RECORDS PROVIDED Block Start

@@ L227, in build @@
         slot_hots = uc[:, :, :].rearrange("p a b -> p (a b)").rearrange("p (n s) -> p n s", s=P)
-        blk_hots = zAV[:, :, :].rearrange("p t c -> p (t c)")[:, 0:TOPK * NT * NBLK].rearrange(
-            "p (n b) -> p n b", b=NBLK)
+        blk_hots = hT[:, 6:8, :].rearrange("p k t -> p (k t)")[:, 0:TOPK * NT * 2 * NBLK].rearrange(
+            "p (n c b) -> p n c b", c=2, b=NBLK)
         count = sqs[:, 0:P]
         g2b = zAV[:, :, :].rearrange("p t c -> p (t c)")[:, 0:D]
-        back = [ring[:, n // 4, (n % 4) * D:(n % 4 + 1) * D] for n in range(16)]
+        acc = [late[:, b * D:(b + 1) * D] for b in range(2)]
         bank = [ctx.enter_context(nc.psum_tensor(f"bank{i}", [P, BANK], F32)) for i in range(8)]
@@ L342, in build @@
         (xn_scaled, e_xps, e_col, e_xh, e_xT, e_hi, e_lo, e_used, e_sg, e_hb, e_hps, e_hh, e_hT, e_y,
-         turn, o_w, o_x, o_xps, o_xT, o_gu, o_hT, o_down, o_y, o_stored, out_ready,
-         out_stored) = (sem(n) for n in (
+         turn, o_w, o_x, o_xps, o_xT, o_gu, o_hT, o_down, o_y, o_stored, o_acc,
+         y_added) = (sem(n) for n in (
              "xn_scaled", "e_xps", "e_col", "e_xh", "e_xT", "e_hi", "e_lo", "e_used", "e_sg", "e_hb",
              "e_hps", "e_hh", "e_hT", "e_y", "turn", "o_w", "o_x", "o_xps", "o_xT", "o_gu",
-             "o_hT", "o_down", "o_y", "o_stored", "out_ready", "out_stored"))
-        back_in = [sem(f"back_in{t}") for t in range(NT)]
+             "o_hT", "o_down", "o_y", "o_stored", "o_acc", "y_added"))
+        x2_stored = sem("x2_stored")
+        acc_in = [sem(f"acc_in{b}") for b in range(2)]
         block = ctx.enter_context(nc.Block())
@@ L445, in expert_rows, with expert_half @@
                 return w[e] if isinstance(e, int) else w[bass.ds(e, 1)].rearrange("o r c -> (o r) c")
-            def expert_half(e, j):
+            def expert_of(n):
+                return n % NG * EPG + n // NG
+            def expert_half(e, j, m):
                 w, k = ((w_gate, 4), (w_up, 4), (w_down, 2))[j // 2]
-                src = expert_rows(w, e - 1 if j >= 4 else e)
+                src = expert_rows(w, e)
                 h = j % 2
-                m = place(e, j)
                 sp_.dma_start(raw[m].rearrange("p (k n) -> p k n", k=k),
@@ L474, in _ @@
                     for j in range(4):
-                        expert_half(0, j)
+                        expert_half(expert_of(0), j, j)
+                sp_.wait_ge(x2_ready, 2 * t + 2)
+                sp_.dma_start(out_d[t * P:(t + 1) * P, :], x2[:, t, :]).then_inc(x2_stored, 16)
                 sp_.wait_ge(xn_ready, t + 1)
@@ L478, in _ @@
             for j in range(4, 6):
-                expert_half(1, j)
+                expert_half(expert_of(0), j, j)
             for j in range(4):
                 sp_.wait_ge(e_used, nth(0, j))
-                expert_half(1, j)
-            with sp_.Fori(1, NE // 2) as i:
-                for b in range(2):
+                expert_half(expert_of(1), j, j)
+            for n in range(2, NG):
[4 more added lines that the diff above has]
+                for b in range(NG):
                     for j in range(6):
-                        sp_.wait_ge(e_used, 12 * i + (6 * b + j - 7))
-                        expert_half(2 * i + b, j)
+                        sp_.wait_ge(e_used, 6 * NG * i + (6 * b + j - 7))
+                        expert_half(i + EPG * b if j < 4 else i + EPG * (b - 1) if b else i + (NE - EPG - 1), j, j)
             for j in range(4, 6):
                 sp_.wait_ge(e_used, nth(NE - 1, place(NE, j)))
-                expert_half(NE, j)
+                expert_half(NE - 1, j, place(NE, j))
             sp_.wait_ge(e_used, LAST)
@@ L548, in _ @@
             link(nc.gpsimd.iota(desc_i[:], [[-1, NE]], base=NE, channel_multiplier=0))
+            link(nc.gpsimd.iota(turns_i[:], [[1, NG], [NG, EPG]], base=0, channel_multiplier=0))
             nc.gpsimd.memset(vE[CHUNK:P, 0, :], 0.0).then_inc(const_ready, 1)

RECORDS PROVIDED Block End

Set down every entry again, word for word.

SOLUTION TO THE PROBLEM:
@@ L227, in build @@
         slot_hots = uc[:, :, :].rearrange("p a b -> p (a b)").rearrange("p (n s) -> p n s", s=P)
-        blk_hots = zAV[:, :, :].rearrange("p t c -> p (t c)")[:, 0:TOPK * NT * NBLK].rearrange(
-            "p (n b) -> p n b", b=NBLK)
+        blk_hots = hT[:, 6:8, :].rearrange("p k t -> p (k t)")[:, 0:TOPK * NT * 2 * NBLK].rearrange(
+            "p (n c b) -> p n c b", c=2, b=NBLK)
         count = sqs[:, 0:P]
         g2b = zAV[:, :, :].rearrange("p t c -> p (t c)")[:, 0:D]
-        back = [ring[:, n // 4, (n % 4) * D:(n % 4 + 1) * D] for n in range(16)]
+        acc = [late[:, b * D:(b + 1) * D] for b in range(2)]
         bank = [ctx.enter_context(nc.psum_tensor(f"bank{i}", [P, BANK], F32)) for i in range(8)]
@@ L342, in build @@
         (xn_scaled, e_xps, e_col, e_xh, e_xT, e_hi, e_lo, e_used, e_sg, e_hb, e_hps, e_hh, e_hT, e_y,
-         turn, o_w, o_x, o_xps, o_xT, o_gu, o_hT, o_down, o_y, o_stored, out_ready,
-         out_stored) = (sem(n) for n in (
+         turn, o_w, o_x, o_xps, o_xT, o_gu, o_hT, o_down, o_y, o_stored, o_acc,
+         y_added) = (sem(n) for n in (
              "xn_scaled", "e_xps", "e_col", "e_xh", "e_xT", "e_hi", "e_lo", "e_used", "e_sg", "e_hb",
              "e_hps", "e_hh", "e_hT", "e_y", "turn", "o_w", "o_x", "o_xps", "o_xT", "o_gu",
-             "o_hT", "o_down", "o_y", "o_stored", "out_ready", "out_stored"))
-        back_in = [sem(f"back_in{t}") for t in range(NT)]
+             "o_hT", "o_down", "o_y", "o_stored", "o_acc", "y_added"))
+        x2_stored = sem("x2_stored")
+        acc_in = [sem(f"acc_in{b}") for b in range(2)]
         block = ctx.enter_context(nc.Block())
@@ L445, in expert_rows, with expert_half @@
                 return w[e] if isinstance(e, int) else w[bass.ds(e, 1)].rearrange("o r c -> (o r) c")
-            def expert_half(e, j):
+            def expert_of(n):
+                return n % NG * EPG + n // NG
+            def expert_half(e, j, m):
                 w, k = ((w_gate, 4), (w_up, 4), (w_down, 2))[j // 2]
-                src = expert_rows(w, e - 1 if j >= 4 else e)
+                src = expert_rows(w, e)
                 h = j % 2
-                m = place(e, j)
                 sp_.dma_start(raw[m].rearrange("p (k n) -> p k n", k=k),
@@ L474, in _ @@
                     for j in range(4):
-                        expert_half(0, j)
+                        expert_half(expert_of(0), j, j)
+                sp_.wait_ge(x2_ready, 2 * t + 2)
+                sp_.dma_start(out_d[t * P:(t + 1) * P, :], x2[:, t, :]).then_inc(x2_stored, 16)
                 sp_.wait_ge(xn_ready, t + 1)
@@ L478, in _ @@
             for j in range(4, 6):
-                expert_half(1, j)
+                expert_half(expert_of(0), j, j)
             for j in range(4):
                 sp_.wait_ge(e_used, nth(0, j))
-                expert_half(1, j)
-            with sp_.Fori(1, NE // 2) as i:
-                for b in range(2):
+                expert_half(expert_of(1), j, j)
+            for n in range(2, NG):
[4 more added lines that the diff above has]
+                for b in range(NG):
                     for j in range(6):
-                        sp_.wait_ge(e_used, 12 * i + (6 * b + j - 7))
-                        expert_half(2 * i + b, j)
+                        sp_.wait_ge(e_used, 6 * NG * i + (6 * b + j - 7))
+                        expert_half(i + EPG * b if j < 4 else i + EPG * (b - 1) if b else i + (NE - EPG - 1), j, j)
             for j in range(4, 6):
                 sp_.wait_ge(e_used, nth(NE - 1, place(NE, j)))
-                expert_half(NE, j)
+                expert_half(NE - 1, j, place(NE, j))
             sp_.wait_ge(e_used, LAST)
@@ L548, in _ @@
             link(nc.gpsimd.iota(desc_i[:], [[-1, NE]], base=NE, channel_multiplier=0))
+            link(nc.gpsimd.iota(turns_i[:], [[1, NG], [NG, EPG]], base=0, channel_multiplier=0))
             nc.gpsimd.memset(vE[CHUNK:P, 0, :], 0.0).then_inc(const_ready, 1)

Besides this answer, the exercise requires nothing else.